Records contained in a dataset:
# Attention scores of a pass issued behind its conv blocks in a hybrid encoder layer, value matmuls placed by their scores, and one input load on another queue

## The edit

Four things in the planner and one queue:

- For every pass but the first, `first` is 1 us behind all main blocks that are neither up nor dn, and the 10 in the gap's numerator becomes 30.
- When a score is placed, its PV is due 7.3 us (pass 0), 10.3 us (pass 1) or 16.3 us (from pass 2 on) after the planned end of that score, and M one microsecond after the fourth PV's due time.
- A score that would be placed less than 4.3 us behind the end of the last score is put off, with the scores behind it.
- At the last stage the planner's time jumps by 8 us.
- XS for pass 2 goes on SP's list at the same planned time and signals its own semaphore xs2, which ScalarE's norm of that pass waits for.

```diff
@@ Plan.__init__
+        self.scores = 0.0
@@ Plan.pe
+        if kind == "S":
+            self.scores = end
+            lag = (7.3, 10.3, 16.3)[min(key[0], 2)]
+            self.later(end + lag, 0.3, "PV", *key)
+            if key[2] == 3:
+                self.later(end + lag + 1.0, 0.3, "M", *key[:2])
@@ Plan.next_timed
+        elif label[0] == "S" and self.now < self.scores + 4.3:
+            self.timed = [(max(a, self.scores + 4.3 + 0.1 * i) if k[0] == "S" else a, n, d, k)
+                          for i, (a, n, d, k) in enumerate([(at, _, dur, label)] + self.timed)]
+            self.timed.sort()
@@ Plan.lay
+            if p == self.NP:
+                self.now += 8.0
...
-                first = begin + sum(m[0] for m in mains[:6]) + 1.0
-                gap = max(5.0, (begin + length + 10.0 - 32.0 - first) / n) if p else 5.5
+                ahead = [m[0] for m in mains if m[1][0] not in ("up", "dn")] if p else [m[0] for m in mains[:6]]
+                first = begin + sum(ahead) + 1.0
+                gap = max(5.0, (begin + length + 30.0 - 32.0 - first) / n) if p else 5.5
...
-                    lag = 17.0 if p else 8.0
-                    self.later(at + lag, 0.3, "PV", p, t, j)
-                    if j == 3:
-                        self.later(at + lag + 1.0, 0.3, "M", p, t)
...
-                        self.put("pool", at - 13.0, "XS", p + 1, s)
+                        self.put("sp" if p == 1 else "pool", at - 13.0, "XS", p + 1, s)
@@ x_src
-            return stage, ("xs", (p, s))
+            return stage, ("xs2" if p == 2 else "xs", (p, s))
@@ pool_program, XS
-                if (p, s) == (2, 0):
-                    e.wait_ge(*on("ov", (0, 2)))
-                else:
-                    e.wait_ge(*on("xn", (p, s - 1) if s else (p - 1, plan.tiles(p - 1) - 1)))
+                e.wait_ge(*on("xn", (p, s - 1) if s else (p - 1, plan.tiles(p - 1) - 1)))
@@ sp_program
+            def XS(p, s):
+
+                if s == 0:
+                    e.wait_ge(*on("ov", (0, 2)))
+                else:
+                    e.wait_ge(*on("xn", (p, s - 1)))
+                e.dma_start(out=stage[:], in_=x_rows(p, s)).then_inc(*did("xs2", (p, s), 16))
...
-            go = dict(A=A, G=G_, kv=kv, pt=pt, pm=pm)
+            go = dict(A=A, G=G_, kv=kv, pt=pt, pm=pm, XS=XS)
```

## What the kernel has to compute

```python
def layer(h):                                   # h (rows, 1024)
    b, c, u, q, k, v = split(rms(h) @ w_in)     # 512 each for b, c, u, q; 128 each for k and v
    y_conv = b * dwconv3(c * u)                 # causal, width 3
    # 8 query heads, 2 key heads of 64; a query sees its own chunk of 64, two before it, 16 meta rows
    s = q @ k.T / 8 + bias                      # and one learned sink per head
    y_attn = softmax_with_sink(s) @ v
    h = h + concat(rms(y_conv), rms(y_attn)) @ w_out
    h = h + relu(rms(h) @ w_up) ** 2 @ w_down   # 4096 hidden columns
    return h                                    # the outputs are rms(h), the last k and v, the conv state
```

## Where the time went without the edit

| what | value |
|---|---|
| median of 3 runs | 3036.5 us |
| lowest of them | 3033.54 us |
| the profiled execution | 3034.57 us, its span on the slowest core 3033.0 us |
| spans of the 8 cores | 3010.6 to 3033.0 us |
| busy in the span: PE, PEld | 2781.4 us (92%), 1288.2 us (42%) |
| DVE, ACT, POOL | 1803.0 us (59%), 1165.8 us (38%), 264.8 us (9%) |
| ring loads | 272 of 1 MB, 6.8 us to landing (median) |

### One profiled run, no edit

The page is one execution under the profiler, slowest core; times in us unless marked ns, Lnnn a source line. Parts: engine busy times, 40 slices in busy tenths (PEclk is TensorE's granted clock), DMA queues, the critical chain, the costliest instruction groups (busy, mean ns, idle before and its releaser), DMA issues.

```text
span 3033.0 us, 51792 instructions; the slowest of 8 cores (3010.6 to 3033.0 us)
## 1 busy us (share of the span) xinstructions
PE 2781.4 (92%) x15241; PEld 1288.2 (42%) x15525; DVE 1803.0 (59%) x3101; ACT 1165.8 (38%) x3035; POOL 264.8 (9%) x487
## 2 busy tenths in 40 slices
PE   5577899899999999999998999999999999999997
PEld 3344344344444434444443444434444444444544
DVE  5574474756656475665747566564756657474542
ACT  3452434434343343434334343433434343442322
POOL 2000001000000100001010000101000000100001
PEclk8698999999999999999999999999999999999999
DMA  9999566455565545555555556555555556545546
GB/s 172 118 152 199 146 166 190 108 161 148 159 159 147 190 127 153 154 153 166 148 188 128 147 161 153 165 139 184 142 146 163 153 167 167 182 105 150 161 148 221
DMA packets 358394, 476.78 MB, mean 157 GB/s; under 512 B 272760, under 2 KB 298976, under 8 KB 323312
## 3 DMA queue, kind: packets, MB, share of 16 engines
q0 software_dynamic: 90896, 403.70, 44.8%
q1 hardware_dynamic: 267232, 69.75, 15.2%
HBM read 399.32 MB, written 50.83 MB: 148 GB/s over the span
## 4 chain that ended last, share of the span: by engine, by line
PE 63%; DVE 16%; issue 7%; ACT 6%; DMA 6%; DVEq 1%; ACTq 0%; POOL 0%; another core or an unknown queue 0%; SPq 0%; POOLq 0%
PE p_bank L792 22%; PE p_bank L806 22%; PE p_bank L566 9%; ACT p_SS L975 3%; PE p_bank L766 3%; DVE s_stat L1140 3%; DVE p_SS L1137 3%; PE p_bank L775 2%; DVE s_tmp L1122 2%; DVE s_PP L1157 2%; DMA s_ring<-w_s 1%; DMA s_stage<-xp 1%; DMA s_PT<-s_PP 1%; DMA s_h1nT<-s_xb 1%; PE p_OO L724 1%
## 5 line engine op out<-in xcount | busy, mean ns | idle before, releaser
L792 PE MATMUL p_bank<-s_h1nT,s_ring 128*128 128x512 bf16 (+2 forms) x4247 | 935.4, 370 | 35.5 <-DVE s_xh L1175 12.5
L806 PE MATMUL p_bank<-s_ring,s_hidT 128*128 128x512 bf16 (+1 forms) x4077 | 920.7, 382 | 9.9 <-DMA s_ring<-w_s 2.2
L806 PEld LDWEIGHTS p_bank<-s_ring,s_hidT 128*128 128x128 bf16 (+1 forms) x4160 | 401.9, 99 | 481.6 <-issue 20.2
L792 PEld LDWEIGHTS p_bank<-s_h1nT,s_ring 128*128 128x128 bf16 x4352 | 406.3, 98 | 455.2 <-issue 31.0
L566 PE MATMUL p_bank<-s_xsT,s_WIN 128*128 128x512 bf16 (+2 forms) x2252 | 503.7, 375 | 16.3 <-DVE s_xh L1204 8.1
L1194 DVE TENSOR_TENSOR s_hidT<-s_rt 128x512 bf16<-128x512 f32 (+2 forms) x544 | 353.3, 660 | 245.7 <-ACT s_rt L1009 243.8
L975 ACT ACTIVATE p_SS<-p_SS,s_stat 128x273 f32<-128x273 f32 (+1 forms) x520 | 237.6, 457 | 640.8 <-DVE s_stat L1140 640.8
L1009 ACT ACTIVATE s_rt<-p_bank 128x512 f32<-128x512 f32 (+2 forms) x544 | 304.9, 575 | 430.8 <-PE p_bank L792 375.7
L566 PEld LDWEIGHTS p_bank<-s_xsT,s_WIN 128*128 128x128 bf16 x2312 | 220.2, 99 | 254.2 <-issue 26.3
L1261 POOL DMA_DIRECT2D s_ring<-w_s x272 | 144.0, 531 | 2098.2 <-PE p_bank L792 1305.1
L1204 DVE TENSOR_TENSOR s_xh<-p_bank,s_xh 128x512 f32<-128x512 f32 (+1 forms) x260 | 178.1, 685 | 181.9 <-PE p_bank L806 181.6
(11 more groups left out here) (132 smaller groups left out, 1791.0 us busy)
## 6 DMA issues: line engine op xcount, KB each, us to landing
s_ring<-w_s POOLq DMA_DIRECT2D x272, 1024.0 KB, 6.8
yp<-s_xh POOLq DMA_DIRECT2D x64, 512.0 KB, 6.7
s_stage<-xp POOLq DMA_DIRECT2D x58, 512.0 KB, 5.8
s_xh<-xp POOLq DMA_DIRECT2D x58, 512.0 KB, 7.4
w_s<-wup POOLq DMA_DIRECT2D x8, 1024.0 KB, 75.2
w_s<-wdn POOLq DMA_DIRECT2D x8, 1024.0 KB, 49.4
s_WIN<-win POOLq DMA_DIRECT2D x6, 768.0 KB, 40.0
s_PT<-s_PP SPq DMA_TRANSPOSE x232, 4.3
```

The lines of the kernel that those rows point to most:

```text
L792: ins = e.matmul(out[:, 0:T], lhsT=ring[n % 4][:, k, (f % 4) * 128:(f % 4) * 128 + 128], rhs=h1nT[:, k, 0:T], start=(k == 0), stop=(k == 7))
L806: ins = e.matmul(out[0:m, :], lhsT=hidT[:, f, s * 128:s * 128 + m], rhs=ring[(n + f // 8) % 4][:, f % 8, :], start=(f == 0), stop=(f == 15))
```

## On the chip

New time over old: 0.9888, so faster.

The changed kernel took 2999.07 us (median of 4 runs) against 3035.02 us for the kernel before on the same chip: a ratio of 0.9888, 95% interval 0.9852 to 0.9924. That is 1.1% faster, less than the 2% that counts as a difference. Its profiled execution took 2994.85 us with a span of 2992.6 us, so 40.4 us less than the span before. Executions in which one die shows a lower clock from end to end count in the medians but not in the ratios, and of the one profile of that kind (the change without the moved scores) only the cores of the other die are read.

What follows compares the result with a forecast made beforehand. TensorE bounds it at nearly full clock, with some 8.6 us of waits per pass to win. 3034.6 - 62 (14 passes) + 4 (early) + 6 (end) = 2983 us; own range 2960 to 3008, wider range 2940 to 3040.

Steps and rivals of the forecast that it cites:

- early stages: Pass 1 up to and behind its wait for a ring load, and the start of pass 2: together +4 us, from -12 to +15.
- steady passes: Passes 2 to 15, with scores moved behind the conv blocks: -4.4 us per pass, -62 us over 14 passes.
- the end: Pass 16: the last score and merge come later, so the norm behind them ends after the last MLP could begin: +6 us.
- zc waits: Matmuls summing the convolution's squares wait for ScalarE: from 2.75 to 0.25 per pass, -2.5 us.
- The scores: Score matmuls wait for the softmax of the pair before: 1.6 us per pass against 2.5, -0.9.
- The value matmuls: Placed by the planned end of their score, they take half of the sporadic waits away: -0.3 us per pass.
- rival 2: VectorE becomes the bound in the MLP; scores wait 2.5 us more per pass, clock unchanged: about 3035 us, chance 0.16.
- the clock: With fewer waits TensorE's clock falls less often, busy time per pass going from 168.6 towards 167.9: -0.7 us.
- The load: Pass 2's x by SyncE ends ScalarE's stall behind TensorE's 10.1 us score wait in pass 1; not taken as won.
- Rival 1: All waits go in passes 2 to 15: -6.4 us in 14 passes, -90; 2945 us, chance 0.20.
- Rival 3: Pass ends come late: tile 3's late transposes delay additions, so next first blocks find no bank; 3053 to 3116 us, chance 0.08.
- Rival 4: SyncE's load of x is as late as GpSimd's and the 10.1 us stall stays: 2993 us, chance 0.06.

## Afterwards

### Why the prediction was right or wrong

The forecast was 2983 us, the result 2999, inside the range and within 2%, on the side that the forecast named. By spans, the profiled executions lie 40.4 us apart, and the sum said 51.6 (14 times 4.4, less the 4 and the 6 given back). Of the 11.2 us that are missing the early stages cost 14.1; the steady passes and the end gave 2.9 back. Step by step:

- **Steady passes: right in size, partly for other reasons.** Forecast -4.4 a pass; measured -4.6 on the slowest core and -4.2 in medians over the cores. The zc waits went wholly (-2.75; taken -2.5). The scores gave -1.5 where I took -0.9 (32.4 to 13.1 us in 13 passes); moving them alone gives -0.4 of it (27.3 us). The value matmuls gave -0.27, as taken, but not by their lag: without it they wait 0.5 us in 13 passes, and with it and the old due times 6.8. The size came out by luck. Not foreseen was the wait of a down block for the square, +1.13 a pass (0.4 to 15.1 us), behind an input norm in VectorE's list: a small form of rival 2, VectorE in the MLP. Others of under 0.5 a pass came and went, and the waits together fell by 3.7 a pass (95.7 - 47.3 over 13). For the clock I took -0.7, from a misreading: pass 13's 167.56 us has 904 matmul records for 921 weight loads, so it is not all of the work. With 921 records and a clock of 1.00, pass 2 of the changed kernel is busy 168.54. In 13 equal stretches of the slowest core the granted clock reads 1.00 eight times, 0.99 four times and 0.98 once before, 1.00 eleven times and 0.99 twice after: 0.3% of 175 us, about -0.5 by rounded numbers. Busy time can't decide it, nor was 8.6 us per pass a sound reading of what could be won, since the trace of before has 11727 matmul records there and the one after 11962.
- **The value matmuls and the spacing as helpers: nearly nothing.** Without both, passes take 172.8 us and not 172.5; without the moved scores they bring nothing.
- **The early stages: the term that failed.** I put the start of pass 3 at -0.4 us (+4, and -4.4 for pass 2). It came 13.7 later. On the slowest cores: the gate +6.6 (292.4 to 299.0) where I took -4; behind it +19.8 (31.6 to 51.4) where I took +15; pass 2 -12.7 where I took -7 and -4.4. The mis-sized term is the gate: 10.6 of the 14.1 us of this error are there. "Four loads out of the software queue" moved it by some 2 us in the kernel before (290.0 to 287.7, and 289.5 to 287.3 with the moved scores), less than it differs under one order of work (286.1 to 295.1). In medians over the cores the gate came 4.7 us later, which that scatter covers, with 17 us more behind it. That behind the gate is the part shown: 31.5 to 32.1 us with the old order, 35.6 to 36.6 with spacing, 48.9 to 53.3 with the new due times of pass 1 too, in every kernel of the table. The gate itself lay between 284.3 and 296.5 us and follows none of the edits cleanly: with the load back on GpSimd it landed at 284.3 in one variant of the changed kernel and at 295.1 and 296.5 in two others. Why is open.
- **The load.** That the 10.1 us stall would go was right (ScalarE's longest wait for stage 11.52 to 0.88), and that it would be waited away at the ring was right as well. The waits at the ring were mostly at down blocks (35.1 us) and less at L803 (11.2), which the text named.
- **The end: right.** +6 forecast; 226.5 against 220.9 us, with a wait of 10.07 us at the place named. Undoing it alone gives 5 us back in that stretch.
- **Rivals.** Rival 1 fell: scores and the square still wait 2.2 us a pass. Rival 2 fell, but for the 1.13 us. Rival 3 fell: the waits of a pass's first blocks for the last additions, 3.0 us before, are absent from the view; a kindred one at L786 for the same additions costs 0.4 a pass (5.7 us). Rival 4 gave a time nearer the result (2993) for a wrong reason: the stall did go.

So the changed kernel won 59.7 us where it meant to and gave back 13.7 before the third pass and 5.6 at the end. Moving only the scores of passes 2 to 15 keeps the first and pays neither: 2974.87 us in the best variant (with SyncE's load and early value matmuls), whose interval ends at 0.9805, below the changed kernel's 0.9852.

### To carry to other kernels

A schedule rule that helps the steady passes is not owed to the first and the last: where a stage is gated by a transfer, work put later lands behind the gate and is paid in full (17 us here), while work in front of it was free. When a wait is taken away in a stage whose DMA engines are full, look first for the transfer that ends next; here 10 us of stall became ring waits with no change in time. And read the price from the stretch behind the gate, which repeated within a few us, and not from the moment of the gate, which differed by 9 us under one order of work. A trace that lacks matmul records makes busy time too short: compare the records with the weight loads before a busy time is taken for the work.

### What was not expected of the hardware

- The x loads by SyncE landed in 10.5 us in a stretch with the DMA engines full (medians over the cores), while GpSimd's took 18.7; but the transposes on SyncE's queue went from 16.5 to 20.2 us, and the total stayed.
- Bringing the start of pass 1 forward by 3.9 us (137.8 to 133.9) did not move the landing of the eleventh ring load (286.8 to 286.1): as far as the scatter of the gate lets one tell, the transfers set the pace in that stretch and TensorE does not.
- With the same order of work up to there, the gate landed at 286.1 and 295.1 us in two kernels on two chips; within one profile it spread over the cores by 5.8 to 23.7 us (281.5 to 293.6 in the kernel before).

ABOUT THIS EXERCISE:
Scan the data for the string "LDWEIGHTS" and copy each line in which it occurs.

RESULT:
L806 PEld LDWEIGHTS p_bank<-s_ring,s_hidT 128*128 128x128 bf16 (+1 forms) x4160 | 401.9, 99 | 481.6 <-issue 20.2
L792 PEld LDWEIGHTS p_bank<-s_h1nT,s_ring 128*128 128x128 bf16 x4352 | 406.3, 98 | 455.2 <-issue 31.0
L566 PEld LDWEIGHTS p_bank<-s_xsT,s_WIN 128*128 128x128 bf16 x2312 | 220.2, 99 | 254.2 <-issue 26.3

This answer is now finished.